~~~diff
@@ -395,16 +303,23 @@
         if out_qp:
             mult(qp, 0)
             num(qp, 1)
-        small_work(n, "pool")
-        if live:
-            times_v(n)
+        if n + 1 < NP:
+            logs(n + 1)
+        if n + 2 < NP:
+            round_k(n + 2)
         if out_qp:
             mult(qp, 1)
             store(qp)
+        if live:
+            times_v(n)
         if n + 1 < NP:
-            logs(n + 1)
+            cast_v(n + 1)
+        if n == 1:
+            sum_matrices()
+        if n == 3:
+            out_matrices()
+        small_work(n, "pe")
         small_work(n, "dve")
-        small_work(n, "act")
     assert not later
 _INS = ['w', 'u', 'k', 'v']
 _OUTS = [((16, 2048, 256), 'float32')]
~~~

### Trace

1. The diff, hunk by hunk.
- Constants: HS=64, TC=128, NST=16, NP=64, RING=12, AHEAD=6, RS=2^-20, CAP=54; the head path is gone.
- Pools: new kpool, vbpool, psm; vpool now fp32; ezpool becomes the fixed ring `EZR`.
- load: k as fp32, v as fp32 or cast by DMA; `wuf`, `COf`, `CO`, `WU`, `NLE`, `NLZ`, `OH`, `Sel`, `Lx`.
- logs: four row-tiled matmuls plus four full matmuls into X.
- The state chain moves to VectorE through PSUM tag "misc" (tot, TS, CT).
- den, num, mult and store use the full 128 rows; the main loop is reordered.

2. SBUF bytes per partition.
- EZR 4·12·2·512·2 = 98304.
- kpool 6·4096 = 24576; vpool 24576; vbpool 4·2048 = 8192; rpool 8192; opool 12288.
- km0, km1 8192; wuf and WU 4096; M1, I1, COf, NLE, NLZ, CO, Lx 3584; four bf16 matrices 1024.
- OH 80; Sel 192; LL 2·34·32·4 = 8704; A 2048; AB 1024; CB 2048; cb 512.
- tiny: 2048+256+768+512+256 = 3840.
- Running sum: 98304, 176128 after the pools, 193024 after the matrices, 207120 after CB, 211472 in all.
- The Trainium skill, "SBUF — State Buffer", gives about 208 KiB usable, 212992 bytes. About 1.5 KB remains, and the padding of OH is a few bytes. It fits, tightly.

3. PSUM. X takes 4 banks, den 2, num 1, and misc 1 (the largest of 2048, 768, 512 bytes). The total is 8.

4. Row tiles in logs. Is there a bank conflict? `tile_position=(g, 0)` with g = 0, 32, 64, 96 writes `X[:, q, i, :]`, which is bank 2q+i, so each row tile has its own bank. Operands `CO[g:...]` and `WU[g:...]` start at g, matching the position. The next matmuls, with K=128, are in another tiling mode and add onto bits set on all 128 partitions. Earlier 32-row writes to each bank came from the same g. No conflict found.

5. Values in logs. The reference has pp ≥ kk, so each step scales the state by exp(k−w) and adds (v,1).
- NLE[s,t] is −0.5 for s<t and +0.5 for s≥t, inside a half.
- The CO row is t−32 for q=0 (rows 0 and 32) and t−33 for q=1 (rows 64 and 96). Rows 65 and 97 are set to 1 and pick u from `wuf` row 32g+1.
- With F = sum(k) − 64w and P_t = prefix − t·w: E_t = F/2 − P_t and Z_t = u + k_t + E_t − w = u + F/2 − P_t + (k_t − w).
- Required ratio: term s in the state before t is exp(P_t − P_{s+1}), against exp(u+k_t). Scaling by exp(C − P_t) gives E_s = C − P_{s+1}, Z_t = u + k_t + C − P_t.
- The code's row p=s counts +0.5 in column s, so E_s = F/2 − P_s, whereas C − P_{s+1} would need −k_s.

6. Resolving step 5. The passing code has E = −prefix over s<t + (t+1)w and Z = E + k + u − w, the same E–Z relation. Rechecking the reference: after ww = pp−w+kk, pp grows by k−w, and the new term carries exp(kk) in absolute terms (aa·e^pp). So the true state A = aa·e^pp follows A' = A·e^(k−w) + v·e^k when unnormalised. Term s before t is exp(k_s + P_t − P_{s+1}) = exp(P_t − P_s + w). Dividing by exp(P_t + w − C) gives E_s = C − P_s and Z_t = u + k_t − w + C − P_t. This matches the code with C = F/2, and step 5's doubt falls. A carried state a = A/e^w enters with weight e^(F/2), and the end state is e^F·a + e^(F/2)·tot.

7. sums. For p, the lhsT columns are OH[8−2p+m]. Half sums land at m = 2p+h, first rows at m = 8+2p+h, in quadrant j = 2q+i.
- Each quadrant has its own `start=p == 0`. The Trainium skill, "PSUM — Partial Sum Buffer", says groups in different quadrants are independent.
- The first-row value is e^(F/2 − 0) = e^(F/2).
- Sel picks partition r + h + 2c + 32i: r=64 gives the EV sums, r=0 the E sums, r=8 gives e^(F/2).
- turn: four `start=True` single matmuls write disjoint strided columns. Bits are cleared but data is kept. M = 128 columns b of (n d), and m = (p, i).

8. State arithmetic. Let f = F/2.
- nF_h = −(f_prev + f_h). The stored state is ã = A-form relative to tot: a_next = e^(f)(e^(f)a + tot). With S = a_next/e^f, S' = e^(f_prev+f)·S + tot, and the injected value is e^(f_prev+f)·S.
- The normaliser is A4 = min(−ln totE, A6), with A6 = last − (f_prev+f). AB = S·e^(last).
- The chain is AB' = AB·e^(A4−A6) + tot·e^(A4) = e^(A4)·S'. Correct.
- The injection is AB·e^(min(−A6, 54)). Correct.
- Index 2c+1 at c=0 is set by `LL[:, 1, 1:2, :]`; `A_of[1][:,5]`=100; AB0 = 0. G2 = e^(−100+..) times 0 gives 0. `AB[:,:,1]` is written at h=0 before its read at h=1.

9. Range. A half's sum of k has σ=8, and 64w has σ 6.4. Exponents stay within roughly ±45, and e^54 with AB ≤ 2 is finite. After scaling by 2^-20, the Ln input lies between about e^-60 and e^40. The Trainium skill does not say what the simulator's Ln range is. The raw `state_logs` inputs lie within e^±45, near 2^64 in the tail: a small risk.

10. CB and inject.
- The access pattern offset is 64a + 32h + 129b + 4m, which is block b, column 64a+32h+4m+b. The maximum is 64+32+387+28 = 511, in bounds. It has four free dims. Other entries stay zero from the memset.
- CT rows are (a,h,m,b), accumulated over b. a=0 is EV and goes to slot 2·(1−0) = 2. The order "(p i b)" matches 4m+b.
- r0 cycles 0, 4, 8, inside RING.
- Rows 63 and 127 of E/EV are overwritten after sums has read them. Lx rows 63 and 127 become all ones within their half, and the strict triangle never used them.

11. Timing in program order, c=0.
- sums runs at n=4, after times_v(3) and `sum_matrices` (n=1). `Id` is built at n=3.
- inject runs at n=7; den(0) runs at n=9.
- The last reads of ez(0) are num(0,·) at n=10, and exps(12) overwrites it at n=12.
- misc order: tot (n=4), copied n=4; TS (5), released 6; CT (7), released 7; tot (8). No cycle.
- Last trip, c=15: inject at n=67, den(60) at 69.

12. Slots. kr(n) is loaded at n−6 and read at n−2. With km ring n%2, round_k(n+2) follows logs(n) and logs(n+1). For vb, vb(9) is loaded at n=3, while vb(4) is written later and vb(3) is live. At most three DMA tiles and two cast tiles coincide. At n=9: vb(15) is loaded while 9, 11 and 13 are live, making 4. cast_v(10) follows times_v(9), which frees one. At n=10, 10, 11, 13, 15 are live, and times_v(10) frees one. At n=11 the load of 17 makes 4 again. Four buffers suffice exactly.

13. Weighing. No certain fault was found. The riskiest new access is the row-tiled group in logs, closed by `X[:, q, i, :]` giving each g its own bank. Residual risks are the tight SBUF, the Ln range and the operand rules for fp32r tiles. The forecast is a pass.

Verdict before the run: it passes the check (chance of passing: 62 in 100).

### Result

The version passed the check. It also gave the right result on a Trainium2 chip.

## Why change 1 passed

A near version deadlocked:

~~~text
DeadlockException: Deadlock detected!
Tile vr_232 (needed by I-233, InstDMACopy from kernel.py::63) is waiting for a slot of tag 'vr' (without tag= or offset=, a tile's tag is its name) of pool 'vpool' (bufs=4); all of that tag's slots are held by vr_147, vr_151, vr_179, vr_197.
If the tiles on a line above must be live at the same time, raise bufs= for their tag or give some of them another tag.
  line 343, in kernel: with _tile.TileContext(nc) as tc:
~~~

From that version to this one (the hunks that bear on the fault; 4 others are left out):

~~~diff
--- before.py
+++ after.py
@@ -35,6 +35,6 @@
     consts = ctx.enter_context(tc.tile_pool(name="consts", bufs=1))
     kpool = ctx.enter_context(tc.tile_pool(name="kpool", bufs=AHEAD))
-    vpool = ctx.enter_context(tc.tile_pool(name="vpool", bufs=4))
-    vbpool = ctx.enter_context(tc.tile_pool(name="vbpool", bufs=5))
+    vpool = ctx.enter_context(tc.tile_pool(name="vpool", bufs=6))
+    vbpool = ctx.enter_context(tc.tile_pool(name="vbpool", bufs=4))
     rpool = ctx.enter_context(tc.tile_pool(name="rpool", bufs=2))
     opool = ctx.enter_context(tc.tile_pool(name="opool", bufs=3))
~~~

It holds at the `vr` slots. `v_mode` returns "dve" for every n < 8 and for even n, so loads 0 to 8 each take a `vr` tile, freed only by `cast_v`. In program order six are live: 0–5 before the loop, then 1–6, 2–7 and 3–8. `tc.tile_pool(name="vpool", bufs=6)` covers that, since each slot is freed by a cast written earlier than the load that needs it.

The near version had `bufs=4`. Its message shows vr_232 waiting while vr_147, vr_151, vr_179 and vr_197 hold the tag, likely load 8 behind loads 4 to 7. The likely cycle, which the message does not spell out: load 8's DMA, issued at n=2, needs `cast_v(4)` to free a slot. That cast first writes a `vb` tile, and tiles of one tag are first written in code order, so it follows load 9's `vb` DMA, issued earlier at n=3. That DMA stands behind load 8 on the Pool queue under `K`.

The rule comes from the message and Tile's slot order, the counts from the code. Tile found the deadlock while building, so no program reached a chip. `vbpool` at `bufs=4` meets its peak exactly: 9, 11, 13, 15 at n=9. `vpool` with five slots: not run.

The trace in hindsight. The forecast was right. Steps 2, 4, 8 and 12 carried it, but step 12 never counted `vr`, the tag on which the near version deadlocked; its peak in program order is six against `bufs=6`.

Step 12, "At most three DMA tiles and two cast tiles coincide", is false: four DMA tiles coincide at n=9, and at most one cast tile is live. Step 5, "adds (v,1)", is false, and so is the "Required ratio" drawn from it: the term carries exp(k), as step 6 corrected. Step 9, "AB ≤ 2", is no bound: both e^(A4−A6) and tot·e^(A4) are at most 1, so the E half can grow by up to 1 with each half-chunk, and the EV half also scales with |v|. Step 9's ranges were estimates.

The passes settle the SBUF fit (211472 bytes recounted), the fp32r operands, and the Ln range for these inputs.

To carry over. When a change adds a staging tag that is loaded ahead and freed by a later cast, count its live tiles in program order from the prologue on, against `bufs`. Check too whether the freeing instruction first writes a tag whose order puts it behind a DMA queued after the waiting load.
════
**DIRECTIONS FOR THIS TASK:** Of all the entries above, repeat only the lines from the line that has "- misc order: tot" to the line that has "12. Slots. kr(n)", both lines included, exactly.

**TASK RESULT:**
- misc order: tot (n=4), copied n=4; TS (5), released 6; CT (7), released 7; tot (8). No cycle.
- Last trip, c=15: inject at n=67, den(60) at 69.

12. Slots. kr(n) is loaded at n−6 and read at n−2. With km ring n%2, round_k(n+2) follows logs(n) and logs(n+1). For vb, vb(9) is loaded at n=3, while vb(4) is written later and vb(3) is live. At most three DMA tiles and two cast tiles coincide. At n=9: vb(15) is loaded while 9, 11 and 13 are live, making 4. cast_v(10) follows times_v(9), which frees one. At n=10, 10, 11, 13, 15 are live, and times_v(10) frees one. At n=11 the load of 17 makes 4 again. Four buffers suffice exactly.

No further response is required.